■ **What you need to do**
Show each line of the data below in which "above" occurs.

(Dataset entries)
-- Opening Marker --

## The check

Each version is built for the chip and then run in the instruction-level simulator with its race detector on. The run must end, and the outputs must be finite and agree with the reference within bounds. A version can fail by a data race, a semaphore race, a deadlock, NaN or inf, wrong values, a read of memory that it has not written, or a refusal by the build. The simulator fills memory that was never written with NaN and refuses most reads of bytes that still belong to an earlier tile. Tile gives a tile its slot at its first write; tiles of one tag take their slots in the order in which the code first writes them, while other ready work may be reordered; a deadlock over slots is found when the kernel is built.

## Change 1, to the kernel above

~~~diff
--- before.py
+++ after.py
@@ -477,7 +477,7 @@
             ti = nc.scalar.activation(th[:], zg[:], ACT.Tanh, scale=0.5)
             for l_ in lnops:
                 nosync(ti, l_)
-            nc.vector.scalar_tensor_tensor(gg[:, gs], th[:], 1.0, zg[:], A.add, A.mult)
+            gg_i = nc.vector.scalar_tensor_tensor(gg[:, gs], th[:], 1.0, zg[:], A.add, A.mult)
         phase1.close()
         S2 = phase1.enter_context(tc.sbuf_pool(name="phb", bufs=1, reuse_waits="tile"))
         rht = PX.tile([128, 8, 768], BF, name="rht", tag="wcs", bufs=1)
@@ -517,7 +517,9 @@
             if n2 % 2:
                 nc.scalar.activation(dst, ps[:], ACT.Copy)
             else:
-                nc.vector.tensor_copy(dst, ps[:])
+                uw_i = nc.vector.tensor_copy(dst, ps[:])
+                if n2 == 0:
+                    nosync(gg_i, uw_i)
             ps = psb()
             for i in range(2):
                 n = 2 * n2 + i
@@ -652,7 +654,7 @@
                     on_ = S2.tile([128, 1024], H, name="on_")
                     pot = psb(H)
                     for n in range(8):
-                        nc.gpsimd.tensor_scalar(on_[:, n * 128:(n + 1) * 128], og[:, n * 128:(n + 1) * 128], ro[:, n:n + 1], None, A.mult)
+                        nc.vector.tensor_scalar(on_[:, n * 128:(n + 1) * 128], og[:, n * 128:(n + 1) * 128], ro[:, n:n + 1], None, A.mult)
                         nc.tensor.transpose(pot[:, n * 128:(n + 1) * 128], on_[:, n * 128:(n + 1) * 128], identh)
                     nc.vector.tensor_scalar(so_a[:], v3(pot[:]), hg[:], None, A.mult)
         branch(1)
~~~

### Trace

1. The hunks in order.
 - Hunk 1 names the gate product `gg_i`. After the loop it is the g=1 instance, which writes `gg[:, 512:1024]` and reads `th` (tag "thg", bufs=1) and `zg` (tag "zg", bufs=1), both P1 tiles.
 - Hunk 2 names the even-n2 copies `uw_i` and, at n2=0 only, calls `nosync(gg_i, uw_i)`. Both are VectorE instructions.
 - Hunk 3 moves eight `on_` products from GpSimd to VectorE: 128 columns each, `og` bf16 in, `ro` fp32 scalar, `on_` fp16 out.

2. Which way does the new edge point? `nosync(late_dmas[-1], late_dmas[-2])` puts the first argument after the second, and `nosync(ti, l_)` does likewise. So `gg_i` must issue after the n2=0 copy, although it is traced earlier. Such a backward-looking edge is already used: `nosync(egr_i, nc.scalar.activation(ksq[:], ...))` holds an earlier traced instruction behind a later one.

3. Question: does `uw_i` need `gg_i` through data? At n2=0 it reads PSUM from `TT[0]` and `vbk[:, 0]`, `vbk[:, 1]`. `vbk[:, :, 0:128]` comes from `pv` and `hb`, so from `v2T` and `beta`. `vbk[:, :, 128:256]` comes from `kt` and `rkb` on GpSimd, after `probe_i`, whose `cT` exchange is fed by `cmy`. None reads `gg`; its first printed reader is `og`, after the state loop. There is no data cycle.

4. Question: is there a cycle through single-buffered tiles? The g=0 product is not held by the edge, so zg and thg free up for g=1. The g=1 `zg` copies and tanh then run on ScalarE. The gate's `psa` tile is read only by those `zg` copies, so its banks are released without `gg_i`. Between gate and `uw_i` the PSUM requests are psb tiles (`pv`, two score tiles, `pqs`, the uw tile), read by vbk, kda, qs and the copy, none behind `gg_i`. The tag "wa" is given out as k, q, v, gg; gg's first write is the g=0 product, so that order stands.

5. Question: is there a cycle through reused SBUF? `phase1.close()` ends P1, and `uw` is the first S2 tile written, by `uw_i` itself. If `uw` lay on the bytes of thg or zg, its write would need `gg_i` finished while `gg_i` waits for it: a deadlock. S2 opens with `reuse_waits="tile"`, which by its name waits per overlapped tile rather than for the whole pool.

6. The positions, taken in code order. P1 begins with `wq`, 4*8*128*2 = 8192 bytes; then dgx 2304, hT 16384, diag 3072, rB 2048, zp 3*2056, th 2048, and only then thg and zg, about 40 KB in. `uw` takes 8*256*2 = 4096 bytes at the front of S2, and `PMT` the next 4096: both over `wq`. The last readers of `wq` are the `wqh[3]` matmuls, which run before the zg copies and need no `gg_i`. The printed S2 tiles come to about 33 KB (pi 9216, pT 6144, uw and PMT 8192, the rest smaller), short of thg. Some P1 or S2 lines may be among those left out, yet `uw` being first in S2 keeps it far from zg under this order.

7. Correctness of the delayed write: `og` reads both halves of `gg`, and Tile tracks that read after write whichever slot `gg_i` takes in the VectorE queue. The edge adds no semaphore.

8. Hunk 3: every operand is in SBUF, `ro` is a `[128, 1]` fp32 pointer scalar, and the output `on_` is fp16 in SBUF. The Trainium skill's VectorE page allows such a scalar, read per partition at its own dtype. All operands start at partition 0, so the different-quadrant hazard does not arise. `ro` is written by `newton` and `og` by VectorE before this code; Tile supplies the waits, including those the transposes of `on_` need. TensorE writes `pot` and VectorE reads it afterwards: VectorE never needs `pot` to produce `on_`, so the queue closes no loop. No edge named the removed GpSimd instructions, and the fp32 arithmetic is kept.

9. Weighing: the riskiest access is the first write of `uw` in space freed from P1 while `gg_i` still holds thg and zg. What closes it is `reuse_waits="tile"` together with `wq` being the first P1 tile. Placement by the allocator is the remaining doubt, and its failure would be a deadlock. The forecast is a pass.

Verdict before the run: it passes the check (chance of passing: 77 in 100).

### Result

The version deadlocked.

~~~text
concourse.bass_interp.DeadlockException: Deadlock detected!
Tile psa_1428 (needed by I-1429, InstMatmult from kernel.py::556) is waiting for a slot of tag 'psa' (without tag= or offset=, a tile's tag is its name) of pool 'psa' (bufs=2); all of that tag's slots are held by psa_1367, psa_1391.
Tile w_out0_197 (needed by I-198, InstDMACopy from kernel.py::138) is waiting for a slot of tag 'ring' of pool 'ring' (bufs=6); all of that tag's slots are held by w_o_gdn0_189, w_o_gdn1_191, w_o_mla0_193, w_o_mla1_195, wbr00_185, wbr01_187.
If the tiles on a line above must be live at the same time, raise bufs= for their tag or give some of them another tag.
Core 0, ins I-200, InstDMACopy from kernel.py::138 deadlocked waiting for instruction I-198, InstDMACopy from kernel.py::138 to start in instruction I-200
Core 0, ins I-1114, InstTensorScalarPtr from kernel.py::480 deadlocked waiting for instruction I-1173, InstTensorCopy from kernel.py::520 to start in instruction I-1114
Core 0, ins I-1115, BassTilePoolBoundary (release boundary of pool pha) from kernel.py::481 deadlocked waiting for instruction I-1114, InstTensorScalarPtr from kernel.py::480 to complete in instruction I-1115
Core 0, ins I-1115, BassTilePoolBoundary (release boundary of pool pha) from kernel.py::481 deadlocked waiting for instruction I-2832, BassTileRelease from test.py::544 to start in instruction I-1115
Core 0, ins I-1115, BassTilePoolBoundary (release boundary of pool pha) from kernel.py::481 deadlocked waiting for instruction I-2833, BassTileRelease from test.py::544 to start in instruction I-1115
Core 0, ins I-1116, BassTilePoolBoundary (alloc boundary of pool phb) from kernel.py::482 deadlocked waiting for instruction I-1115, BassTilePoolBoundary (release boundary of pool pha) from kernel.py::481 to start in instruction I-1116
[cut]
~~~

-- Closing Marker --

■ **Task response**
## Change 1, to the kernel above
If the tiles on a line above must be live at the same time, raise bufs= for their tag or give some of them another tag.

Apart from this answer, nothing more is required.